TRY IT
After counting the lines below that hold the word "None", reply with the count and nothing else.

(Recorded data)
○ ○ ○ ○ ○ ○ ○

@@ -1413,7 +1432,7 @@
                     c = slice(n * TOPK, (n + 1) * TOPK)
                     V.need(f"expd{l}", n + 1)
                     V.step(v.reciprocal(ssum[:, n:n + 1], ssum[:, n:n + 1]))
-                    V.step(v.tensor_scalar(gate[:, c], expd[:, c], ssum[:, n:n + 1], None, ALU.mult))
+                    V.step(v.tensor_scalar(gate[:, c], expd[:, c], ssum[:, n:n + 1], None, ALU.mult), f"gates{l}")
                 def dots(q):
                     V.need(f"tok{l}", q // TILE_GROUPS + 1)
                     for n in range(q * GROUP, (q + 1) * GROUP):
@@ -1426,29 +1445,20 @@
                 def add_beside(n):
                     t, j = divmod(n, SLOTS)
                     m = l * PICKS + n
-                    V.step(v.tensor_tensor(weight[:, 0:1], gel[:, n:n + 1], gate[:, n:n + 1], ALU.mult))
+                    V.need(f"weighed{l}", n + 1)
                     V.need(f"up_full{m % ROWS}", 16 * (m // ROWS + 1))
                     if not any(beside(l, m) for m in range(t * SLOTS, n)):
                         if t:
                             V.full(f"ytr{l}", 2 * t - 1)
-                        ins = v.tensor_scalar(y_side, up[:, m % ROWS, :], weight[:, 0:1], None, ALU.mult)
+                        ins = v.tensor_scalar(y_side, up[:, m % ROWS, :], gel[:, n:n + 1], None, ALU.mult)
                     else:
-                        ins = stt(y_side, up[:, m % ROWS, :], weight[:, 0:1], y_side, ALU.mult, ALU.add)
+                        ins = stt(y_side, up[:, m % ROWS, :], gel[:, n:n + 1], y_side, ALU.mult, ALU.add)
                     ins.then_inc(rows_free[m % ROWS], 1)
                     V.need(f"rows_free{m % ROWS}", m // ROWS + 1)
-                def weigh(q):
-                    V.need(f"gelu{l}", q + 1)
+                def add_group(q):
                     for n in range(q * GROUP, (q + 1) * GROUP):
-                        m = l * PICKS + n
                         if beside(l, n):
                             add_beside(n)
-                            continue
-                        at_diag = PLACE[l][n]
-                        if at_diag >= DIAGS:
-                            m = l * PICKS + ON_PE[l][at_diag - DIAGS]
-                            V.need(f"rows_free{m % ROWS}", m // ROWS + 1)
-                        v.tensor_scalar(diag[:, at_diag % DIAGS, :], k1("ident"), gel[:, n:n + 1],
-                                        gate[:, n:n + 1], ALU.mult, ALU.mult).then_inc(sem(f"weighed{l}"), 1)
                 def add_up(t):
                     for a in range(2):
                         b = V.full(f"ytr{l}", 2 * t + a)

○ ○ ○ ○ ○ ○ ○

ANSWER SECTION
4